__Excerpts from a dataset__
------------

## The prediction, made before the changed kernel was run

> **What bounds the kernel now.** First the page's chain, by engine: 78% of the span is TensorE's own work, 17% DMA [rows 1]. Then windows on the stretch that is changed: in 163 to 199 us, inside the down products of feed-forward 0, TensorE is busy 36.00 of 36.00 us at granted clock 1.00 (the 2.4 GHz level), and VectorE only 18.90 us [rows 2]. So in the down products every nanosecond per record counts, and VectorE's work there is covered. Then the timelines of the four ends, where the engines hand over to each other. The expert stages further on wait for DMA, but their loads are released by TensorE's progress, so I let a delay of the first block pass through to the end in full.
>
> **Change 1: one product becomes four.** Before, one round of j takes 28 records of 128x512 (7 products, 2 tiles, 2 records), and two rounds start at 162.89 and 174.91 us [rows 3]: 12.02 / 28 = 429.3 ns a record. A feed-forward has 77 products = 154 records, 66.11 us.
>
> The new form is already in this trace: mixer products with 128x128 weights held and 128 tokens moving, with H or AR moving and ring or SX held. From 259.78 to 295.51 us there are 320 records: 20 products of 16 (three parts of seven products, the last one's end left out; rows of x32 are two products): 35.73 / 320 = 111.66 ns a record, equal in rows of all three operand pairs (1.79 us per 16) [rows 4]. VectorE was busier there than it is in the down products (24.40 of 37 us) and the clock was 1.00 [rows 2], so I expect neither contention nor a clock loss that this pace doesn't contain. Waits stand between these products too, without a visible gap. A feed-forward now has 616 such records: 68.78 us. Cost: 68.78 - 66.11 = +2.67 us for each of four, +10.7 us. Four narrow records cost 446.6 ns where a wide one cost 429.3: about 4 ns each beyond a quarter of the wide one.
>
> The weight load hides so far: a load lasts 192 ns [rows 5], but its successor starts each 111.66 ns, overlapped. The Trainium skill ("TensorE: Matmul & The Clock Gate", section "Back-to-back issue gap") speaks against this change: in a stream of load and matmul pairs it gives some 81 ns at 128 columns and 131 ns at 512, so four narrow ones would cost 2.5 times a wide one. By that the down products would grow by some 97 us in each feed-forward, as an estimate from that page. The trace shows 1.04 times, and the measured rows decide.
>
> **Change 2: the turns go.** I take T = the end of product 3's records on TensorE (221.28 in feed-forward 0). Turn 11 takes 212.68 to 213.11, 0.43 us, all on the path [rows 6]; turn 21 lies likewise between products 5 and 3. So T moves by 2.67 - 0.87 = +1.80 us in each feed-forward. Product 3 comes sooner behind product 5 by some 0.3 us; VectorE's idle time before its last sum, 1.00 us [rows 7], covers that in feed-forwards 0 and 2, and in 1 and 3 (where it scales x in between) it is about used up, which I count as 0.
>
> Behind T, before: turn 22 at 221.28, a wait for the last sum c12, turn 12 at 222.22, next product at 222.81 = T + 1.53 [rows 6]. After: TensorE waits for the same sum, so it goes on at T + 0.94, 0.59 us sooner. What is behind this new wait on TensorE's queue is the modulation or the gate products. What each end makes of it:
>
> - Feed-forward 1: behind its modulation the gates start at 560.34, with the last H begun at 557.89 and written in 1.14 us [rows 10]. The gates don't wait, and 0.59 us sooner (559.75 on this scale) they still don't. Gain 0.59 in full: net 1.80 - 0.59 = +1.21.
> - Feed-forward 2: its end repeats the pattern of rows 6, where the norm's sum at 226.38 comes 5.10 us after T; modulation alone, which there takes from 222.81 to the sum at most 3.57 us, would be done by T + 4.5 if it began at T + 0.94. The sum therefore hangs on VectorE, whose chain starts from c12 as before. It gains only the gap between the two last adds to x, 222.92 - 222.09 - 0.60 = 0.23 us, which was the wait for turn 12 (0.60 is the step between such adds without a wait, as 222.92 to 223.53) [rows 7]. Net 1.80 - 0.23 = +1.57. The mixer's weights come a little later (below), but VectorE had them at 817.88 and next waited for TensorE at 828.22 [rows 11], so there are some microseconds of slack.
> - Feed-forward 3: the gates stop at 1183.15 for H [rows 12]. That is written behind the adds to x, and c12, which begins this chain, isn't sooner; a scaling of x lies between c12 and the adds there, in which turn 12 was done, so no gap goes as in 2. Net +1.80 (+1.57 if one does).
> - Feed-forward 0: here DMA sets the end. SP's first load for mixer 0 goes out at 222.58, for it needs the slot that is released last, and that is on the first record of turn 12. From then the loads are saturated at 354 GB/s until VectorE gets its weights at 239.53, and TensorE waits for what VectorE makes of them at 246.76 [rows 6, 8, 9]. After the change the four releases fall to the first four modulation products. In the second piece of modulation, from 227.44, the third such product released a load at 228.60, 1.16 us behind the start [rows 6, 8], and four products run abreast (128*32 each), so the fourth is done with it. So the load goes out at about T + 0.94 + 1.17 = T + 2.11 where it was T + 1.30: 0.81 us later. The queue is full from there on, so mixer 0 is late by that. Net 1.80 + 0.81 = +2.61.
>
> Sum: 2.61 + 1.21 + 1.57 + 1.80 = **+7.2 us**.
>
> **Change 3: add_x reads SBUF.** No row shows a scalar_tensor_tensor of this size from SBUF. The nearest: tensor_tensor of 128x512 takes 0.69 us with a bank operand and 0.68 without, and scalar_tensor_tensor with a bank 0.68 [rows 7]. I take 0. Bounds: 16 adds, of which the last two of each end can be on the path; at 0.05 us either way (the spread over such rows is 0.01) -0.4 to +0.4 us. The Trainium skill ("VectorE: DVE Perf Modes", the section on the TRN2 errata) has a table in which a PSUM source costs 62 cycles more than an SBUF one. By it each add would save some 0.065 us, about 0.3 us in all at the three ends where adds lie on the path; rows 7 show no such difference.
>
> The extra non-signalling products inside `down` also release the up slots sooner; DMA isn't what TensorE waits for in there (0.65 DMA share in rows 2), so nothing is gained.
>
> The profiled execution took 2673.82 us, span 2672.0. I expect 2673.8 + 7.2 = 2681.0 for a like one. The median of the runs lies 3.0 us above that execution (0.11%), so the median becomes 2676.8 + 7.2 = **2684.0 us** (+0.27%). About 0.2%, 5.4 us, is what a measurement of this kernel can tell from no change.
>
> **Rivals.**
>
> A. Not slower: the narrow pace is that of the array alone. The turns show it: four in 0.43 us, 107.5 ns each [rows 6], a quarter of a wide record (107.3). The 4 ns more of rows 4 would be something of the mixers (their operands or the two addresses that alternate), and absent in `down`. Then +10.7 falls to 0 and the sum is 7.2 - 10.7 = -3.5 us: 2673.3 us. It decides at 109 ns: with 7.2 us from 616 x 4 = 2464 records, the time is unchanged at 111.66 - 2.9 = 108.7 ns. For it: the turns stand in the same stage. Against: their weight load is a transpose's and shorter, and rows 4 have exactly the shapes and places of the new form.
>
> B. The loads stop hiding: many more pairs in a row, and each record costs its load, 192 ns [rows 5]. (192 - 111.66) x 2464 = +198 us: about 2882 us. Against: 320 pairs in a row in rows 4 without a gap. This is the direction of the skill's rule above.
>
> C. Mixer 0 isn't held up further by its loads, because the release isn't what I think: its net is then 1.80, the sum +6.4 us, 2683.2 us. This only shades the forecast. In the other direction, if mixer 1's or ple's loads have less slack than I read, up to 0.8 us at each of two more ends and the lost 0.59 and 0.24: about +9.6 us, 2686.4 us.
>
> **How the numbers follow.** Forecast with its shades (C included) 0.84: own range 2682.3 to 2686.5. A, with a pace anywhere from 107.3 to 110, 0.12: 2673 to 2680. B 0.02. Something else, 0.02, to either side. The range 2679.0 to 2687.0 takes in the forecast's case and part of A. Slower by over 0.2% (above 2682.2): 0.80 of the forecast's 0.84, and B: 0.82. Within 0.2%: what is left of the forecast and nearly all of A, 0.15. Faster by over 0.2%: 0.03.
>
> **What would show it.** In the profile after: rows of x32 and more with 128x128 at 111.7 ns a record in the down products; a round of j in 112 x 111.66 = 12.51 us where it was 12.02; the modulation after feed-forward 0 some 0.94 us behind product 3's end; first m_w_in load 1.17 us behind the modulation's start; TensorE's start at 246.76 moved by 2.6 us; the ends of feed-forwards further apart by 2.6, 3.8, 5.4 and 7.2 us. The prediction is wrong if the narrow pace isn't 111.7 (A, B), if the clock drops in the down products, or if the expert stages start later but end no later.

------------

__EXERCISE BRIEF__
Look above for the line that contains "measured rows decide.". Starting there, transcribe every line exactly until you have copied the line that contains "0.59 = +1.21.".

__ANSWER BELOW__
> The weight load hides so far: a load lasts 192 ns [rows 5], but its successor starts each 111.66 ns, overlapped. The Trainium skill ("TensorE: Matmul & The Clock Gate", section "Back-to-back issue gap") speaks against this change: in a stream of load and matmul pairs it gives some 81 ns at 128 columns and 131 ns at 512, so four narrow ones would cost 2.5 times a wide one. By that the down products would grow by some 97 us in each feed-forward, as an estimate from that page. The trace shows 1.04 times, and the measured rows decide.
>
> **Change 2: the turns go.** I take T = the end of product 3's records on TensorE (221.28 in feed-forward 0). Turn 11 takes 212.68 to 213.11, 0.43 us, all on the path [rows 6]; turn 21 lies likewise between products 5 and 3. So T moves by 2.67 - 0.87 = +1.80 us in each feed-forward. Product 3 comes sooner behind product 5 by some 0.3 us; VectorE's idle time before its last sum, 1.00 us [rows 7], covers that in feed-forwards 0 and 2, and in 1 and 3 (where it scales x in between) it is about used up, which I count as 0.
>
> Behind T, before: turn 22 at 221.28, a wait for the last sum c12, turn 12 at 222.22, next product at 222.81 = T + 1.53 [rows 6]. After: TensorE waits for the same sum, so it goes on at T + 0.94, 0.59 us sooner. What is behind this new wait on TensorE's queue is the modulation or the gate products. What each end makes of it:
>
> - Feed-forward 1: behind its modulation the gates start at 560.34, with the last H begun at 557.89 and written in 1.14 us [rows 10]. The gates don't wait, and 0.59 us sooner (559.75 on this scale) they still don't. Gain 0.59 in full: net 1.80 - 0.59 = +1.21.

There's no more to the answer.